%%
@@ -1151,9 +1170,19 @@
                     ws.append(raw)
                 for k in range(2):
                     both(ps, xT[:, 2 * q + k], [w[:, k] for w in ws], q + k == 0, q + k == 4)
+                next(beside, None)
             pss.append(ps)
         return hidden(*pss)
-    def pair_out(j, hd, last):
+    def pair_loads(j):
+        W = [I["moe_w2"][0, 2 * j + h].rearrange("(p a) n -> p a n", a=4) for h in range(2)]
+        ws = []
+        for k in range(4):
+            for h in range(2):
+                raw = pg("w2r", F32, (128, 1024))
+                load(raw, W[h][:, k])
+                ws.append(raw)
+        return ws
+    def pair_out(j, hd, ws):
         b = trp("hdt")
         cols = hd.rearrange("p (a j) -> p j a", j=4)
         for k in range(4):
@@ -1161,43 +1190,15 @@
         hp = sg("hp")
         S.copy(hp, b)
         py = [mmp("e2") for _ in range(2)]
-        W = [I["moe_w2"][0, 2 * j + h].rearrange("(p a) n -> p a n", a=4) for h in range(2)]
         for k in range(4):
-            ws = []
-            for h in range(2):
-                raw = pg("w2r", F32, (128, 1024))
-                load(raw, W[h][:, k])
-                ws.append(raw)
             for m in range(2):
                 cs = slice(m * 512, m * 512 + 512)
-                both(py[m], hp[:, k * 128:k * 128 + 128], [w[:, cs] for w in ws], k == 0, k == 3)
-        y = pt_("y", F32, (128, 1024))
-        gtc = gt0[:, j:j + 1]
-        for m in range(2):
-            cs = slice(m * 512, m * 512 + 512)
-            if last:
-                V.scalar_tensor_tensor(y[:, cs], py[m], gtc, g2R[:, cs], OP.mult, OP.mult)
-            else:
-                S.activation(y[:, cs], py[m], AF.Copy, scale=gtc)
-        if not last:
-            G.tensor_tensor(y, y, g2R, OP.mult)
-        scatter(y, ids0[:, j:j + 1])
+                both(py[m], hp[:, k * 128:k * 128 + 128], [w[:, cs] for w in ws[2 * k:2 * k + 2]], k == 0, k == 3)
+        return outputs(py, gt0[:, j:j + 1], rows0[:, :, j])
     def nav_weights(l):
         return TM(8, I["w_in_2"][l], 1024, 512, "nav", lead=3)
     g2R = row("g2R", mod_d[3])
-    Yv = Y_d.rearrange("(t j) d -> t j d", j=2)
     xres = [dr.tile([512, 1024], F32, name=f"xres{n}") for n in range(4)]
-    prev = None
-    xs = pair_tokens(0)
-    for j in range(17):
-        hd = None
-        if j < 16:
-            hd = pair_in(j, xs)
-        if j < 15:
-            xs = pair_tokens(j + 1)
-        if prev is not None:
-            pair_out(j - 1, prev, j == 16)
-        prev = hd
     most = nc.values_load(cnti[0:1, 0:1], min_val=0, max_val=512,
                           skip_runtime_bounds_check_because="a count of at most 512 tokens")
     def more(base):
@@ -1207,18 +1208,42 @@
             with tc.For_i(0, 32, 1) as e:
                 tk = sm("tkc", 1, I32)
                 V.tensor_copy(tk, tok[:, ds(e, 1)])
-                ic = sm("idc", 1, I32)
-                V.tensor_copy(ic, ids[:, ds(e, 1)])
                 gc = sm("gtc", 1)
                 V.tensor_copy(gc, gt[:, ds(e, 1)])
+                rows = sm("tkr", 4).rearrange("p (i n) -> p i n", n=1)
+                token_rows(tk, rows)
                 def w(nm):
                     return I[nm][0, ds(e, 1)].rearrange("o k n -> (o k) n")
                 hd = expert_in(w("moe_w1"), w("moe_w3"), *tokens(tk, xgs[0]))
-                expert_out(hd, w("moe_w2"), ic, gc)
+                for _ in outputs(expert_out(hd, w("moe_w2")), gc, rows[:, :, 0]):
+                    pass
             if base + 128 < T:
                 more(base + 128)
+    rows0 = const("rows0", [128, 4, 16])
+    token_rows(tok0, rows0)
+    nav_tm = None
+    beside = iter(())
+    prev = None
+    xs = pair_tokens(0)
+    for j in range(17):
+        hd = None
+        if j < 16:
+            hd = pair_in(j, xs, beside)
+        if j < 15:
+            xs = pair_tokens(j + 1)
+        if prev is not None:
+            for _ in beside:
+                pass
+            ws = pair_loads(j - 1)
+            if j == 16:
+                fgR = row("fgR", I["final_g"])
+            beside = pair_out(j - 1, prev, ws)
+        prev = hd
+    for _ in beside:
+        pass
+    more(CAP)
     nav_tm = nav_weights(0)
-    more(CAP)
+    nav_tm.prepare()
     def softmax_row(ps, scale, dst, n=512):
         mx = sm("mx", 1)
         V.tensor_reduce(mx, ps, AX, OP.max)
%%
The response should consist only of the lines running from the one that contains "more(base + 128)" through the end of the material, repeated exactly.

EXERCISE RESPONSE:
                 more(base + 128)
+    rows0 = const("rows0", [128, 4, 16])
+    token_rows(tok0, rows0)
+    nav_tm = None
+    beside = iter(())
+    prev = None
+    xs = pair_tokens(0)
+    for j in range(17):
+        hd = None
+        if j < 16:
+            hd = pair_in(j, xs, beside)
+        if j < 15:
+            xs = pair_tokens(j + 1)
+        if prev is not None:
+            for _ in beside:
+                pass
+            ws = pair_loads(j - 1)
+            if j == 16:
+                fgR = row("fgR", I["final_g"])
+            beside = pair_out(j - 1, prev, ws)
+        prev = hd
+    for _ in beside:
+        pass
+    more(CAP)
     nav_tm = nav_weights(0)
-    more(CAP)
+    nav_tm.prepare()
     def softmax_row(ps, scale, dst, n=512):
         mx = sm("mx", 1)
         V.tensor_reduce(mx, ps, AX, OP.max)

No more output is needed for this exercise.